> _Instructions for the task_
Collect every line of the records below that contains the word "DMAs".

> _Data shown_

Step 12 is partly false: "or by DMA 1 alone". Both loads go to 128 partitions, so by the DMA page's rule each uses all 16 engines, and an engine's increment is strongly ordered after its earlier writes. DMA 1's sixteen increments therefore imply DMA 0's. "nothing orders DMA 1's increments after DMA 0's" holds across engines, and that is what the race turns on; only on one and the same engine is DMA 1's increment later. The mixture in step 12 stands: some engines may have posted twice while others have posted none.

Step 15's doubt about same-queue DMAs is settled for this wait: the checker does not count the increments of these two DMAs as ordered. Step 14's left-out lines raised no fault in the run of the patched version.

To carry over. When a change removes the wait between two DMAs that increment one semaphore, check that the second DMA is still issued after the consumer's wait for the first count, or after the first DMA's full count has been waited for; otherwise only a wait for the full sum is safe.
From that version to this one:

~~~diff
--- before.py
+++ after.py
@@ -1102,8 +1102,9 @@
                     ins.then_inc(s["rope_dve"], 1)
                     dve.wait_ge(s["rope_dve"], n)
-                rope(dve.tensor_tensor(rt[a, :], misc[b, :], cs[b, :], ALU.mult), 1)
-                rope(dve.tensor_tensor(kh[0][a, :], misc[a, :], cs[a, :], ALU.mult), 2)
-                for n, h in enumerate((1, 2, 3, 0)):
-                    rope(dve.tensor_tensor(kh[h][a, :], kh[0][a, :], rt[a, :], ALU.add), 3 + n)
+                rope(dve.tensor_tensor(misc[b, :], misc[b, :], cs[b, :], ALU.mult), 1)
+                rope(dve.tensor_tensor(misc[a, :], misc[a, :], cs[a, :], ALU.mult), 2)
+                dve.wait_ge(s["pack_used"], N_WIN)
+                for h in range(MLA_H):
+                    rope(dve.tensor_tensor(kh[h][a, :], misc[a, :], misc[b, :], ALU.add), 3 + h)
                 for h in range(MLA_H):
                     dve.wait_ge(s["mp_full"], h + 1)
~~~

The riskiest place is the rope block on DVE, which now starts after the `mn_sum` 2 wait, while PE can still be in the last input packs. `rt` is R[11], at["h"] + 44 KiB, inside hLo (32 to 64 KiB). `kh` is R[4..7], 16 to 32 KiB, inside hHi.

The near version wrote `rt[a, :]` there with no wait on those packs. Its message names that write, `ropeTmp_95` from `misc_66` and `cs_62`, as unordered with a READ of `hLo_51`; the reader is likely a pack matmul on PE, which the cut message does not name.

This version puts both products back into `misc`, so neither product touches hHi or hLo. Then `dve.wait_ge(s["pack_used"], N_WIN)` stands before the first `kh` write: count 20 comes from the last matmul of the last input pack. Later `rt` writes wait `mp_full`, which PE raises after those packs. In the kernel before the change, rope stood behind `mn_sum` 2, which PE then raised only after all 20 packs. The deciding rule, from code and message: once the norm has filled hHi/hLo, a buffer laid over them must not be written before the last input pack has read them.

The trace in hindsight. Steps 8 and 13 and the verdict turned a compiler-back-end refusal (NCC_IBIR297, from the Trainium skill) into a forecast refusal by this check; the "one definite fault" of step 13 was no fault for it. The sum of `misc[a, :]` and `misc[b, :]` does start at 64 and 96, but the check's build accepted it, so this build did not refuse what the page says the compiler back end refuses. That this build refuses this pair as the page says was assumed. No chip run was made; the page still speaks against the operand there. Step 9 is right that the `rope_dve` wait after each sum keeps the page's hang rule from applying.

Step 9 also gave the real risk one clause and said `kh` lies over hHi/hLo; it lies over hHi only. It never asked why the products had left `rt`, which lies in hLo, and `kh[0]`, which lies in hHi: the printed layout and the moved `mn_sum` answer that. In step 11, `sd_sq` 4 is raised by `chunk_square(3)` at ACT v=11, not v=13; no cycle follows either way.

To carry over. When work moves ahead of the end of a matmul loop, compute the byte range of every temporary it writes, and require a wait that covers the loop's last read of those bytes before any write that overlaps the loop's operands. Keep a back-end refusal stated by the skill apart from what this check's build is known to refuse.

> _Result below_
Step 15's doubt about same-queue DMAs is settled for this wait: the checker does not count the increments of these two DMAs as ordered. Step 14's left-out lines raised no fault in the run of the patched version.
To carry over. When a change removes the wait between two DMAs that increment one semaphore, check that the second DMA is still issued after the consumer's wait for the first count, or after the first DMA's full count has been waited for; otherwise only a wait for the full sum is safe.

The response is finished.